**EXERCISE BRIEF**: Return exactly those lines of the material below that fall between the line holding "rows are permuted." and the line holding "3. Do the index", inclusive.

--- START ---

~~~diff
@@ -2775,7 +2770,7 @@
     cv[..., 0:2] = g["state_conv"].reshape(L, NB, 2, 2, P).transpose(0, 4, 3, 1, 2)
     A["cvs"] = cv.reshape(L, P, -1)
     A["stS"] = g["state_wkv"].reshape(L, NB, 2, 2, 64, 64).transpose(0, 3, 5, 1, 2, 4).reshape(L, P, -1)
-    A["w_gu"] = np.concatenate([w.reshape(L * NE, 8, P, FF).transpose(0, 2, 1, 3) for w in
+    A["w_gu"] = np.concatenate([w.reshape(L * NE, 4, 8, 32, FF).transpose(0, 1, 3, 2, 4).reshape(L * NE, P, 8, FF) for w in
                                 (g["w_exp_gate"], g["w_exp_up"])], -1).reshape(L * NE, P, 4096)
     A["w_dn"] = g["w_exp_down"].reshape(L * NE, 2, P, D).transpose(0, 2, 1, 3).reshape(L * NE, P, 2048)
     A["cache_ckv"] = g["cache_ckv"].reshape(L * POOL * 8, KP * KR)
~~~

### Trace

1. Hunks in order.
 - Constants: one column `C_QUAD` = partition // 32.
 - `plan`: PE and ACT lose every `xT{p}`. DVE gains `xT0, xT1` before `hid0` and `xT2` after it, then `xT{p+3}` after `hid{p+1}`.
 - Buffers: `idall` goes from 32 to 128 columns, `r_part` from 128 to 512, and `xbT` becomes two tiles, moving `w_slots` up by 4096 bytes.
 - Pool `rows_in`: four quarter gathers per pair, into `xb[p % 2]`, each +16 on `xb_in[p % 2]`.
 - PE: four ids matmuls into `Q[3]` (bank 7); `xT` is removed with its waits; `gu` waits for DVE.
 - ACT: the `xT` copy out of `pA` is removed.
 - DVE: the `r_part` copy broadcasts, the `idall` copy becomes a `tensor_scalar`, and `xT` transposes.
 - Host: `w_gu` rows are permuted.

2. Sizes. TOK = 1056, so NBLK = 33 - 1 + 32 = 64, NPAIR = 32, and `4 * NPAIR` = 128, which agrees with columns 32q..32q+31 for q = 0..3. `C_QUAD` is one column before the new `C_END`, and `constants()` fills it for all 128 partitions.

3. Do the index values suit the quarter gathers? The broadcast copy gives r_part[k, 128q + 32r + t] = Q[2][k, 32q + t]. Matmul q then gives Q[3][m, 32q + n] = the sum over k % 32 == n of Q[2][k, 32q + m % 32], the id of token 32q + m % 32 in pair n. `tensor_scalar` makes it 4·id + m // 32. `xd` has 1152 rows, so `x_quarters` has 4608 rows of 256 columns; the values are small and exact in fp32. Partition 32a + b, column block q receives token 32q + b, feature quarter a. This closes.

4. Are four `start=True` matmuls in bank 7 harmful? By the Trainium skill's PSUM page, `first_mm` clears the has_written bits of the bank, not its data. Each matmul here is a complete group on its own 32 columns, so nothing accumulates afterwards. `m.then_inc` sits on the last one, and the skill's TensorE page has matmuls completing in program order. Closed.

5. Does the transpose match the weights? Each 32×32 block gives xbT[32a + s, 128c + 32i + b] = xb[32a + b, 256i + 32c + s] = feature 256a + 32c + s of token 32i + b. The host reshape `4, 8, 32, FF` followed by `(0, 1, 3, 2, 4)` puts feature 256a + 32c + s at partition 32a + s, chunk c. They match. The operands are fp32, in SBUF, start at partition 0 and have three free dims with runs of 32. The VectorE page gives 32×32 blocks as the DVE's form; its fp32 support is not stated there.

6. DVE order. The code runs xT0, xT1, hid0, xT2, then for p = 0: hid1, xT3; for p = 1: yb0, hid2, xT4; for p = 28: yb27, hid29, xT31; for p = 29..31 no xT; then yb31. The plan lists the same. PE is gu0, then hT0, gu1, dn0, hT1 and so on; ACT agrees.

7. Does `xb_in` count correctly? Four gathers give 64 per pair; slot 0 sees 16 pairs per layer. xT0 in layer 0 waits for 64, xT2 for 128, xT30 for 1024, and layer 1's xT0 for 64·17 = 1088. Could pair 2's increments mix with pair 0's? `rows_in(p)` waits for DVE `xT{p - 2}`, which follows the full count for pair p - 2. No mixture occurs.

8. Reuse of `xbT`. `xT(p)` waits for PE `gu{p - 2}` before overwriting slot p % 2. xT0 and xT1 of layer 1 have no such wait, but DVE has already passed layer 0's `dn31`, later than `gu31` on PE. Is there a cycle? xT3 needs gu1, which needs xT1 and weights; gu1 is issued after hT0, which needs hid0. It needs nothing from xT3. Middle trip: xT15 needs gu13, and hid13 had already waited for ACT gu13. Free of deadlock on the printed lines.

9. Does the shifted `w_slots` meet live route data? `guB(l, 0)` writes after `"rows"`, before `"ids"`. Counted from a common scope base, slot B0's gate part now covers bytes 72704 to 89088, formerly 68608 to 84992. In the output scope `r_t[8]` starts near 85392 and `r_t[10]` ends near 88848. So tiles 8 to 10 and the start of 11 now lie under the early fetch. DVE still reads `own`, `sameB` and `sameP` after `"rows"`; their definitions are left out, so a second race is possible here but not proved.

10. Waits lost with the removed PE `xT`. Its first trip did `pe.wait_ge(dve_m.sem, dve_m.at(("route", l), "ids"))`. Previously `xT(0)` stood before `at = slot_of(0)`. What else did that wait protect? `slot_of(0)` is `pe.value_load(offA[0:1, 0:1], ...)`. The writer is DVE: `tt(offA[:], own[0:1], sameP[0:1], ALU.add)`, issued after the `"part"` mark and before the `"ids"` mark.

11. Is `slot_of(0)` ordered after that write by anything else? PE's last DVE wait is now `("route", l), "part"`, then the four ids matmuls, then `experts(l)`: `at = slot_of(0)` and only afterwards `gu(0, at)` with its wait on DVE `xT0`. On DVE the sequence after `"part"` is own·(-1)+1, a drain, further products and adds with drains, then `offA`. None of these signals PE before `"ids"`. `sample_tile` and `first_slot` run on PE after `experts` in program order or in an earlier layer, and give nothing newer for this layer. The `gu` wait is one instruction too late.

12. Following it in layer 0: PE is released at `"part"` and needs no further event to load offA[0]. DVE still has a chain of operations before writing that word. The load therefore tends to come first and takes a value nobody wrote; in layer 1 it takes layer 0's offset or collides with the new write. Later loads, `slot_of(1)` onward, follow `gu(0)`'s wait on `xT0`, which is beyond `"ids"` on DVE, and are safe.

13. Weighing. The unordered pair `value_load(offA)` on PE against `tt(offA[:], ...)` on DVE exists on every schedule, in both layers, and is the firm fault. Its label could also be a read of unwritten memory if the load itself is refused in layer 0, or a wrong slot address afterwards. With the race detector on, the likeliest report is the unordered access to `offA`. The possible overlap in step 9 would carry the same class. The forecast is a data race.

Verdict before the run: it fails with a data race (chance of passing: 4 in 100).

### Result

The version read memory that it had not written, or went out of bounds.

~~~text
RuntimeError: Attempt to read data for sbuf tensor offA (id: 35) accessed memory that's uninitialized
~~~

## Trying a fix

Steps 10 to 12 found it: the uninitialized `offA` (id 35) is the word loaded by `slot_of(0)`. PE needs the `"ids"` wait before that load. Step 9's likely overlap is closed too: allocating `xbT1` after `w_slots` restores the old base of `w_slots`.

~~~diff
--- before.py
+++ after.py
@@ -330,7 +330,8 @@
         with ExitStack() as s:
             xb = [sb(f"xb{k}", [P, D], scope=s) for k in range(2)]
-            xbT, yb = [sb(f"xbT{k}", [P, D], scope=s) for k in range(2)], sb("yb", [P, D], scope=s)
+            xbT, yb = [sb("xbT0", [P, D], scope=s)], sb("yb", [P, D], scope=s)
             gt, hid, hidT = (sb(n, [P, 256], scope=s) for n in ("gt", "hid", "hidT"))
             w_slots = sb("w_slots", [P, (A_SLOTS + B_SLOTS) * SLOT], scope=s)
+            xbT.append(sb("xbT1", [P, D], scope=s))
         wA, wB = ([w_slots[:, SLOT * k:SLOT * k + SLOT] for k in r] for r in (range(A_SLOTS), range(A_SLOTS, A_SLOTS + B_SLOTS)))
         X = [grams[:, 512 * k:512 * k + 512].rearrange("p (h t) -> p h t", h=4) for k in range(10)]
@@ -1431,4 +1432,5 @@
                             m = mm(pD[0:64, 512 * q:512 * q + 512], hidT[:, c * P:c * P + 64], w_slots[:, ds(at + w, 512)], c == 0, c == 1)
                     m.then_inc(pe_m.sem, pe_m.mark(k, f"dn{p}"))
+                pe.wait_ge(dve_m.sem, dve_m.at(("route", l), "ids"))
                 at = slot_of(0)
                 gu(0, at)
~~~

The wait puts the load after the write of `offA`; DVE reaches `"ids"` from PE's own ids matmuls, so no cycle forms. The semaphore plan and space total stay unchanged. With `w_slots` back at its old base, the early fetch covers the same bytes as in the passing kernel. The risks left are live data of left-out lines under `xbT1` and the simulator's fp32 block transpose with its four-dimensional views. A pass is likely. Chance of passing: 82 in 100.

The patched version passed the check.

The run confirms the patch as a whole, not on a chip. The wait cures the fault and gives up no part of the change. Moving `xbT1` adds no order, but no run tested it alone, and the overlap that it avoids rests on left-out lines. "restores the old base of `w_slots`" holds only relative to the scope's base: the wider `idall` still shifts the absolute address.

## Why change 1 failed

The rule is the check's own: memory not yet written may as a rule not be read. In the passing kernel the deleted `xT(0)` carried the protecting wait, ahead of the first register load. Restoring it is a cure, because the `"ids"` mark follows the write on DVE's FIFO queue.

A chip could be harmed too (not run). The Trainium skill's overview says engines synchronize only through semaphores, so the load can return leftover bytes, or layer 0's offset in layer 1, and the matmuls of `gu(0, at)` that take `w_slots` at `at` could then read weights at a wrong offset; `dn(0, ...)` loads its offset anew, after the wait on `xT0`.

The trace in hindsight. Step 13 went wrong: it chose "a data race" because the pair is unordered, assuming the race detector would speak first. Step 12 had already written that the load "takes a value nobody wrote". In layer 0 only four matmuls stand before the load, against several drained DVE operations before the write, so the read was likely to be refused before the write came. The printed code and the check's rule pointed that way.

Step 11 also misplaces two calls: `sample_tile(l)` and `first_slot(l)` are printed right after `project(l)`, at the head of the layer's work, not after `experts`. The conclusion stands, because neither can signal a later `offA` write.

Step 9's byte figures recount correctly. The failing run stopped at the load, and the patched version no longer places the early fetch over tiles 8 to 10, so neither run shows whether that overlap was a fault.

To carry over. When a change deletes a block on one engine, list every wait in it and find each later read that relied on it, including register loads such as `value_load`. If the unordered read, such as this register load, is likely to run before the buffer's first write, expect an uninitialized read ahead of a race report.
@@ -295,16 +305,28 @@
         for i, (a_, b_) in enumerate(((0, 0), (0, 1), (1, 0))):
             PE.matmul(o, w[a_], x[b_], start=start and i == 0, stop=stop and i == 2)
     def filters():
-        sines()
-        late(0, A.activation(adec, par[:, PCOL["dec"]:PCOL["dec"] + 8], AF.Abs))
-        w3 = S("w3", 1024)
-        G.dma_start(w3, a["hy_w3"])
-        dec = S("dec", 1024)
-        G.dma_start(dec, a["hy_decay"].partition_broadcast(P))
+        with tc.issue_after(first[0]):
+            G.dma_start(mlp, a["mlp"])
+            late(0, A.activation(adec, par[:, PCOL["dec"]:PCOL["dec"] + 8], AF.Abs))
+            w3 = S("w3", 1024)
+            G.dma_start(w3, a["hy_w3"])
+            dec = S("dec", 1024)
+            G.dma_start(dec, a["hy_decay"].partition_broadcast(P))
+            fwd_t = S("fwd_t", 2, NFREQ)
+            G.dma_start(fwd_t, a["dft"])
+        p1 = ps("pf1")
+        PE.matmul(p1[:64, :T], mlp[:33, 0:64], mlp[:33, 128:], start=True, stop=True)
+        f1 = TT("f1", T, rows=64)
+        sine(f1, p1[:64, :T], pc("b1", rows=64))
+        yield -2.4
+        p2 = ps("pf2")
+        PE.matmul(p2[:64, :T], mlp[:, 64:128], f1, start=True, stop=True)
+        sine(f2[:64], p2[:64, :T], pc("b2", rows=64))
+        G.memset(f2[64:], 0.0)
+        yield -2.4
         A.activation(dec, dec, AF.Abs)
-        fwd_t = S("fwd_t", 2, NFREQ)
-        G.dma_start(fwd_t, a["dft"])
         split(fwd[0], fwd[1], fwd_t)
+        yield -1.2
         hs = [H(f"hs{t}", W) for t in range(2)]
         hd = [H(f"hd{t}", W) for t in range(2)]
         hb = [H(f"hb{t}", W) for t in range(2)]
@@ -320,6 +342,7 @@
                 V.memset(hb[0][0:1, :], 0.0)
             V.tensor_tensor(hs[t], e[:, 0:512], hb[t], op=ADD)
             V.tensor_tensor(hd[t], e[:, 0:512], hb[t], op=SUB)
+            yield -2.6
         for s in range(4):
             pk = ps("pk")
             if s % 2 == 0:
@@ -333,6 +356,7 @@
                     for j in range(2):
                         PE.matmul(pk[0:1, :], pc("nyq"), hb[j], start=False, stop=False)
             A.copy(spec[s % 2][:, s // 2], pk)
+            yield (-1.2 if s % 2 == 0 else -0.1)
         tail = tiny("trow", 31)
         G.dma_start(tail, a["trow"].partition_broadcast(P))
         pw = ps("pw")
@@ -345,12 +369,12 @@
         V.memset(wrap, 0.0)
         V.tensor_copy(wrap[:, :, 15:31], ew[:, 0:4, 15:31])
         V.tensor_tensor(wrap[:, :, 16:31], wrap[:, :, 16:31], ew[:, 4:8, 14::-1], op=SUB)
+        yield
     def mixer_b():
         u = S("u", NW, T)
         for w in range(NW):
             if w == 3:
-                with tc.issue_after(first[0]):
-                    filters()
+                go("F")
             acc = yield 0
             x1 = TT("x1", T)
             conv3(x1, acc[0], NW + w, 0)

--- END ---

**ANSWER SPACE**:
 - Host: `w_gu` rows are permuted.

2. Sizes. TOK = 1056, so NBLK = 33 - 1 + 32 = 64, NPAIR = 32, and `4 * NPAIR` = 128, which agrees with columns 32q..32q+31 for q = 0..3. `C_QUAD` is one column before the new `C_END`, and `constants()` fills it for all 128 partitions.

3. Do the index values suit the quarter gathers? The broadcast copy gives r_part[k, 128q + 32r + t] = Q[2][k, 32q + t]. Matmul q then gives Q[3][m, 32q + n] = the sum over k % 32 == n of Q[2][k, 32q + m % 32], the id of token 32q + m % 32 in pair n. `tensor_scalar` makes it 4·id + m // 32. `xd` has 1152 rows, so `x_quarters` has 4608 rows of 256 columns; the values are small and exact in fp32. Partition 32a + b, column block q receives token 32q + b, feature quarter a. This closes.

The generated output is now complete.